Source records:
Segment Open

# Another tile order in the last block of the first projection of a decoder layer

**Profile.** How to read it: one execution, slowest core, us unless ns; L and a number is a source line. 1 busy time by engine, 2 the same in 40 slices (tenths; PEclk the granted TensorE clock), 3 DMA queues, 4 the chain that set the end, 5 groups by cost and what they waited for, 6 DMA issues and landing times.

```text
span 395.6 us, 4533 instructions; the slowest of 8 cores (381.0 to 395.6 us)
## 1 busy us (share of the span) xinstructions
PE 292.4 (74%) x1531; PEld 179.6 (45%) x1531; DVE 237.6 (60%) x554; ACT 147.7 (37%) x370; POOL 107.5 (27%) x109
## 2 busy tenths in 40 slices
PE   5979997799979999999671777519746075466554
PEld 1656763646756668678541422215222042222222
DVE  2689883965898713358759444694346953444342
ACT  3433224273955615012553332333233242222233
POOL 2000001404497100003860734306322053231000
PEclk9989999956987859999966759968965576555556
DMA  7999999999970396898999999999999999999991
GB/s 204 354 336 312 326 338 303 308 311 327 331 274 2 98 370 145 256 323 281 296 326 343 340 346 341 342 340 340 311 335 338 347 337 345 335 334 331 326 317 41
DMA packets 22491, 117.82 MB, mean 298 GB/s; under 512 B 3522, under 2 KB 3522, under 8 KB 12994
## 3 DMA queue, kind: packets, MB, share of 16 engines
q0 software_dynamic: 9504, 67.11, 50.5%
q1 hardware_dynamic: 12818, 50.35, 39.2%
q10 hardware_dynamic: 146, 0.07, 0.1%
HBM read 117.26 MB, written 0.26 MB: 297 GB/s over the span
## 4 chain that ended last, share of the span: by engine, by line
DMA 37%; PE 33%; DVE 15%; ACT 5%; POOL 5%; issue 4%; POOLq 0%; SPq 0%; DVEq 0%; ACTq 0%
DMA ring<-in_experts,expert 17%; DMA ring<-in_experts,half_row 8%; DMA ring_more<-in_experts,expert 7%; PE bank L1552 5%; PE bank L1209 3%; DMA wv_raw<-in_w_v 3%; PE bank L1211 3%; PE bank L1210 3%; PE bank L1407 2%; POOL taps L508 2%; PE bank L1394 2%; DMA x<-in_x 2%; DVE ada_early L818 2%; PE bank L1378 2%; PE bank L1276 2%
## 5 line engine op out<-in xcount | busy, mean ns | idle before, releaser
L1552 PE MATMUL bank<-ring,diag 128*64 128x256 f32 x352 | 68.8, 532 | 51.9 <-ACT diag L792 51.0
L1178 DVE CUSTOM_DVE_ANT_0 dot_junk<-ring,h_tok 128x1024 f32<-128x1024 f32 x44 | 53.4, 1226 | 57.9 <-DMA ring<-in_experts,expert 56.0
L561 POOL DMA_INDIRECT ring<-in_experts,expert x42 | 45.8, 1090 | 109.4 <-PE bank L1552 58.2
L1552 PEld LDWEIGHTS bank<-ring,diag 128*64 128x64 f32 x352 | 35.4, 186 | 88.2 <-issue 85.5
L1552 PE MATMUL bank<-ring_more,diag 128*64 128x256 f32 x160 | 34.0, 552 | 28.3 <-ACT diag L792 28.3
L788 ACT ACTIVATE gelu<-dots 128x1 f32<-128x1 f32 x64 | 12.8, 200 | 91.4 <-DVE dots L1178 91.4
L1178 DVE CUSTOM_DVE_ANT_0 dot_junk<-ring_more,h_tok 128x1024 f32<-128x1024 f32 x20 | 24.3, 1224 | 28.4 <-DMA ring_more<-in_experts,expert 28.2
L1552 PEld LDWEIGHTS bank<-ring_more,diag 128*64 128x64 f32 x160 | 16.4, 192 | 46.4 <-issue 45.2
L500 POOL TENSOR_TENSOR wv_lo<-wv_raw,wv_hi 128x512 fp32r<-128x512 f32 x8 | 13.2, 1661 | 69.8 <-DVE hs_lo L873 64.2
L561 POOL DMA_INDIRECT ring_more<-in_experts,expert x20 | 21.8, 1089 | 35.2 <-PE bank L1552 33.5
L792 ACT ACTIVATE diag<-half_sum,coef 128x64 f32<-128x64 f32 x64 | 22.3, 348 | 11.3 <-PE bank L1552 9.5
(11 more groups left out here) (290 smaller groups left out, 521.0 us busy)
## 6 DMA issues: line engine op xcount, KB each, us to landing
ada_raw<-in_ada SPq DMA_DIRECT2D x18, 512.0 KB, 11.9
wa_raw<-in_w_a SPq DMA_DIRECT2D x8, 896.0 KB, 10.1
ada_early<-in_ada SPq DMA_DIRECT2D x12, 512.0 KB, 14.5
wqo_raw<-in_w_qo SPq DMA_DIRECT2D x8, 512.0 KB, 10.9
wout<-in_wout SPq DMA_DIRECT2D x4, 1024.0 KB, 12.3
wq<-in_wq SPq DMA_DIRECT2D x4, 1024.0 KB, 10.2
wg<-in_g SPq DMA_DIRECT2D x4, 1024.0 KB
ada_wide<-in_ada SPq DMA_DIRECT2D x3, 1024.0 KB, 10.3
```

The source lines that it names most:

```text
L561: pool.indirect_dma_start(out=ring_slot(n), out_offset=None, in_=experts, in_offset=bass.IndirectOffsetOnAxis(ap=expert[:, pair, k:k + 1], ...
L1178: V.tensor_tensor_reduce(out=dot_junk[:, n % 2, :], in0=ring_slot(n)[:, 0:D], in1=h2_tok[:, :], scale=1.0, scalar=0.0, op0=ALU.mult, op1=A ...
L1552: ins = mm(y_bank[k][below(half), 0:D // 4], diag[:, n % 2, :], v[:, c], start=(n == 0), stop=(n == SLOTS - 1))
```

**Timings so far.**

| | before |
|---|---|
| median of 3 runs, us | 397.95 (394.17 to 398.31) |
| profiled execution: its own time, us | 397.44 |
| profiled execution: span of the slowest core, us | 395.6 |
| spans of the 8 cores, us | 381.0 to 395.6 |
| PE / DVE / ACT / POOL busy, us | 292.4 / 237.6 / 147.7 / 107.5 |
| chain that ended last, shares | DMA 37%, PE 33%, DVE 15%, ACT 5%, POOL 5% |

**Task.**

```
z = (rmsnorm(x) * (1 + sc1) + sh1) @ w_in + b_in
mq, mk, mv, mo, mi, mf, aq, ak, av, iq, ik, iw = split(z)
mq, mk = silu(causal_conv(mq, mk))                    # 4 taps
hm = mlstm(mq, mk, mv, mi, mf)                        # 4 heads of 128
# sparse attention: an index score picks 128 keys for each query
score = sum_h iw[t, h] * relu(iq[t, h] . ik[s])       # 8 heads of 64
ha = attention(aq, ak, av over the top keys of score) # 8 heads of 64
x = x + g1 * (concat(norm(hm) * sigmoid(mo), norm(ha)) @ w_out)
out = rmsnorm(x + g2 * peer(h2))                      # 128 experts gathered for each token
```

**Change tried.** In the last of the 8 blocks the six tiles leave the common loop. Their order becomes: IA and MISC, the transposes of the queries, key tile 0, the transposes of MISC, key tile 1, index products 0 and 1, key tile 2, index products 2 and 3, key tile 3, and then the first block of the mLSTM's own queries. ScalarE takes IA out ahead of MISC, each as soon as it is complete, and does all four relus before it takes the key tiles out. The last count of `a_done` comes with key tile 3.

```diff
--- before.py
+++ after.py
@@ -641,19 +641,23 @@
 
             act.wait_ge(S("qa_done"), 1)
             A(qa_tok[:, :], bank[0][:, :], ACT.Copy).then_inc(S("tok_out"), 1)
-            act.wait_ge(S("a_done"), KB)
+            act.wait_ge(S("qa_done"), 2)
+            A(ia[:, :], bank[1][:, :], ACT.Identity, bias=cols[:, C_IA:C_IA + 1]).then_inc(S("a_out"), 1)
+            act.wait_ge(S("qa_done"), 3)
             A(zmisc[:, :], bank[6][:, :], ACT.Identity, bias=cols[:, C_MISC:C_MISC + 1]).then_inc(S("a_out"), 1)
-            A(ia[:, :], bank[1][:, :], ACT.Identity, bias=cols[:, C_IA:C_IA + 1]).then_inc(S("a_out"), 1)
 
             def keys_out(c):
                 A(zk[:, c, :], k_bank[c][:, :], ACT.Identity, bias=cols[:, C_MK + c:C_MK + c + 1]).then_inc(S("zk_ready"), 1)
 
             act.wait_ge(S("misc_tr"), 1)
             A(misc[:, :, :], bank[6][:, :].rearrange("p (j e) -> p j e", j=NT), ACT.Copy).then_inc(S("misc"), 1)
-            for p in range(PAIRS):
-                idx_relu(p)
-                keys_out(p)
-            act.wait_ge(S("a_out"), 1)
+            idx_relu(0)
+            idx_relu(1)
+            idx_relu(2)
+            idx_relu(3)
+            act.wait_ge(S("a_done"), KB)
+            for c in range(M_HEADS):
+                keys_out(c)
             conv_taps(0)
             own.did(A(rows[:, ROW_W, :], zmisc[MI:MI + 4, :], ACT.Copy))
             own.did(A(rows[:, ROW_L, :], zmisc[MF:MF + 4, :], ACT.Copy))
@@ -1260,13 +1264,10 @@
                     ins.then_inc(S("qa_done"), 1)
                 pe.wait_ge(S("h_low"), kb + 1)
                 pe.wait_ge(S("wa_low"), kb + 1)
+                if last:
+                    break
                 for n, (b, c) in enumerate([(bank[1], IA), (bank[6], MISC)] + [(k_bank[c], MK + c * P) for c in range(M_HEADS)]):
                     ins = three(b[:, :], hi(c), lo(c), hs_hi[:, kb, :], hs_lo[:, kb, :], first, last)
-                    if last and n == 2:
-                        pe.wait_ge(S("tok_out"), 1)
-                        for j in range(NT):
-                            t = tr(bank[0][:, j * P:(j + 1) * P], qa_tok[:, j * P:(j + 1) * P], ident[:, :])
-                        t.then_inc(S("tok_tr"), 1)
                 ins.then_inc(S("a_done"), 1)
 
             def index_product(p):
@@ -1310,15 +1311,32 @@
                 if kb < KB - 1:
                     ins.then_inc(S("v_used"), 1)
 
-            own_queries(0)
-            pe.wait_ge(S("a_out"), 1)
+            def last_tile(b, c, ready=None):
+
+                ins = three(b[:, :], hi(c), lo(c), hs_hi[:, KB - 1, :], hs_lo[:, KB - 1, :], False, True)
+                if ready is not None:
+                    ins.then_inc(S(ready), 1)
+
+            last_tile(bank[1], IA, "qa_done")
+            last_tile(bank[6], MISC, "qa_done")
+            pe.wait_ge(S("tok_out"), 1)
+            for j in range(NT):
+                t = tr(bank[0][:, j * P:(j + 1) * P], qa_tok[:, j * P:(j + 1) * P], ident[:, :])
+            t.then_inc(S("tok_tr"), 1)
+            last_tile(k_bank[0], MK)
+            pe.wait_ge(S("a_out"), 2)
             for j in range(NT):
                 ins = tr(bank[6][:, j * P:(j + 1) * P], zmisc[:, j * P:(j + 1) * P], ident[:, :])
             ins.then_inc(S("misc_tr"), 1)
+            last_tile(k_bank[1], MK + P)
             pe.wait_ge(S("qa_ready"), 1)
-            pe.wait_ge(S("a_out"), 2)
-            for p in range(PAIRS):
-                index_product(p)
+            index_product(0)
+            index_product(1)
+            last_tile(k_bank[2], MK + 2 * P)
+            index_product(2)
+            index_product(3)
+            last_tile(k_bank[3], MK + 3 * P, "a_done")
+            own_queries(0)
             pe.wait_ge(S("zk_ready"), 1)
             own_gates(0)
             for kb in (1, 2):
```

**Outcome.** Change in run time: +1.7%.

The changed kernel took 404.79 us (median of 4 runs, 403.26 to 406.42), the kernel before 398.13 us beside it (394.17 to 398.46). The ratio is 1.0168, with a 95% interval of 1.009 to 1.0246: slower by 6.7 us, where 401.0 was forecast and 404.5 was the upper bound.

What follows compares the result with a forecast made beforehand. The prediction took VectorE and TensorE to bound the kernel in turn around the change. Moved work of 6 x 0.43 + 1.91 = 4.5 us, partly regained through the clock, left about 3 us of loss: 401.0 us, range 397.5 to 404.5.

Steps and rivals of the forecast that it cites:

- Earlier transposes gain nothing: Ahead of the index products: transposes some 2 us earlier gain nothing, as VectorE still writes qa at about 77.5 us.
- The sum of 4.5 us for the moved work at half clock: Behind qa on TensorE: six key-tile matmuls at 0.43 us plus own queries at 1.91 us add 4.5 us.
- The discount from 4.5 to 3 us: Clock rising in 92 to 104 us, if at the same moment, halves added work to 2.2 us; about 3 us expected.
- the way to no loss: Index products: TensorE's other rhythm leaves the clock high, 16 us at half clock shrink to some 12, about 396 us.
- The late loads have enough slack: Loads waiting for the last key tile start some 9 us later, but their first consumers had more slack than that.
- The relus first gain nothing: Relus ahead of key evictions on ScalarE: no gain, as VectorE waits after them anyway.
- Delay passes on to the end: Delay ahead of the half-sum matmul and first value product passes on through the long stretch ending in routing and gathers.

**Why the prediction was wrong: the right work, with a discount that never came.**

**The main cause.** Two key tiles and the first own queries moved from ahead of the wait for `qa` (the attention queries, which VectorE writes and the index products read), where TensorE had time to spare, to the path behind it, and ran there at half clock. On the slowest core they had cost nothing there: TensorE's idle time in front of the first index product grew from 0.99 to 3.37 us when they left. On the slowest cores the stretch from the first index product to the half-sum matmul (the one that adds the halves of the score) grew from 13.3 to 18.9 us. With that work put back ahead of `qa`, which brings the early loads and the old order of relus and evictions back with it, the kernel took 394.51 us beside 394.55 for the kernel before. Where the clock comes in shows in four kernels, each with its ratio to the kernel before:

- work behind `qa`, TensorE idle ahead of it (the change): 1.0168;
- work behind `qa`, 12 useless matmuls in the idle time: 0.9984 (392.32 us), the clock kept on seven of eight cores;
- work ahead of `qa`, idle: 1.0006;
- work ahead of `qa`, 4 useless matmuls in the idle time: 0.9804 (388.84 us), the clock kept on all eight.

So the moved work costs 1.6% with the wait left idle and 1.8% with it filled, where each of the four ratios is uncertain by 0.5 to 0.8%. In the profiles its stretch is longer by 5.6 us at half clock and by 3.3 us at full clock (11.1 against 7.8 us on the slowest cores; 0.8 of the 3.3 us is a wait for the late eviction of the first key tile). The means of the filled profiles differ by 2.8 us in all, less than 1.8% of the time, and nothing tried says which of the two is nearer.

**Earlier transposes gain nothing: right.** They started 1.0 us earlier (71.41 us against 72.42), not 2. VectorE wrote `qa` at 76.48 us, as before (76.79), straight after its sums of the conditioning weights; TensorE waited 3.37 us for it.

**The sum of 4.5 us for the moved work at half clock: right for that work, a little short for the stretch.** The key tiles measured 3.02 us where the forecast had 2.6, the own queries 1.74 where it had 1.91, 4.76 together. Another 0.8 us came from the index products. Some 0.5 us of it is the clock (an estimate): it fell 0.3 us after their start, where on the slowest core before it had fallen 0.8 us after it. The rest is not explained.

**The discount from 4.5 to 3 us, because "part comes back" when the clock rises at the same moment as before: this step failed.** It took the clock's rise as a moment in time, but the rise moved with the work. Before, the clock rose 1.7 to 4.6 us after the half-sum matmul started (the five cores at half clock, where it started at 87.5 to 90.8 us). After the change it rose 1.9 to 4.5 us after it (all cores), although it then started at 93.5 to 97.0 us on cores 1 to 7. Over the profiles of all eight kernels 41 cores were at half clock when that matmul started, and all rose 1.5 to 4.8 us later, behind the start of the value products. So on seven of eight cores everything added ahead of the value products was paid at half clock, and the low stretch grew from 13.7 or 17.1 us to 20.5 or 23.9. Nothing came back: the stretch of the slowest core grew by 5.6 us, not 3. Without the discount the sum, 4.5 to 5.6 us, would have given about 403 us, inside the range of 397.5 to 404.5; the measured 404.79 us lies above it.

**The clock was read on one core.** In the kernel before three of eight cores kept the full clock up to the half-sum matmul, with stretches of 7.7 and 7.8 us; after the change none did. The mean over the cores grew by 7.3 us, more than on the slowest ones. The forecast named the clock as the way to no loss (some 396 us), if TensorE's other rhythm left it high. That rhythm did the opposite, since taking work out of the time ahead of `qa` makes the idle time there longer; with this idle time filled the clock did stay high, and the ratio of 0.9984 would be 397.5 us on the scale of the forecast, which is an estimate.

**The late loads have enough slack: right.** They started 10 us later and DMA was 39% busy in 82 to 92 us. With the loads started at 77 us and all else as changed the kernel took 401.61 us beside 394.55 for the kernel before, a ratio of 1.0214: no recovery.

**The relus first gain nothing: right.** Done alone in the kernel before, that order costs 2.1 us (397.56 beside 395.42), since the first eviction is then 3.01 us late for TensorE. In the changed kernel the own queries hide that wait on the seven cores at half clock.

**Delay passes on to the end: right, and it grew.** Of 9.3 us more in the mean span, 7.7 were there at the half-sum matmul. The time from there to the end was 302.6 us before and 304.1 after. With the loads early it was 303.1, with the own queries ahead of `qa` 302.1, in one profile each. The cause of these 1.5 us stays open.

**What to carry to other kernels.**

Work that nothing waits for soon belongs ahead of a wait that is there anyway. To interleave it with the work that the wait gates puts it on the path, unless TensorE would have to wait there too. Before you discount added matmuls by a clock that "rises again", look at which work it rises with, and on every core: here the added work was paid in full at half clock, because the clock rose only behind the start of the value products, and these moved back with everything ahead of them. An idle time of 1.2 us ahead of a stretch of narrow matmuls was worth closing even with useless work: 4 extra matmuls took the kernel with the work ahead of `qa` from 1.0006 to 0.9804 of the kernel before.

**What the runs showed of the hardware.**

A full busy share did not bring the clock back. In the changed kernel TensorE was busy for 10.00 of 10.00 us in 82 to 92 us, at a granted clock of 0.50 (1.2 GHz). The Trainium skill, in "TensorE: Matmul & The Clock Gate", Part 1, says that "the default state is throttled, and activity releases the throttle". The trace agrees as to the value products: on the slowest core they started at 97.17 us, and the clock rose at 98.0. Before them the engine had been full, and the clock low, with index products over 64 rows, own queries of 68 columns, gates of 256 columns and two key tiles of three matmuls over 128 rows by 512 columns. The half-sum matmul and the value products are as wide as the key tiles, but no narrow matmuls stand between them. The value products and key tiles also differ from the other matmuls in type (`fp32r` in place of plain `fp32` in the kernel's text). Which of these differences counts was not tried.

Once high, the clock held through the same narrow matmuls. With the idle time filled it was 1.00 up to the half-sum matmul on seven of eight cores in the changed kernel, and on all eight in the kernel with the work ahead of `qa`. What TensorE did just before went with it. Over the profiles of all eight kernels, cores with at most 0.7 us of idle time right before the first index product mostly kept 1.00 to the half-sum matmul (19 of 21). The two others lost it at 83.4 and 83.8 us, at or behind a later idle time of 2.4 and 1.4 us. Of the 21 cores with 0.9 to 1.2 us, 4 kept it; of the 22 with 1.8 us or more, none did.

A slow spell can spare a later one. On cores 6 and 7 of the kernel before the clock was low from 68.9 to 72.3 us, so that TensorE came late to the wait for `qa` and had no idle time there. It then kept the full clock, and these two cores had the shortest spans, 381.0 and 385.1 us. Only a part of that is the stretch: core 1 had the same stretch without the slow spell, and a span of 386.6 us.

Segment Closed

WHAT NEEDS TO BE DONE ▸
What is the number of lines above that contain "execution"? Answer with that number only.

SOLUTION ▸
3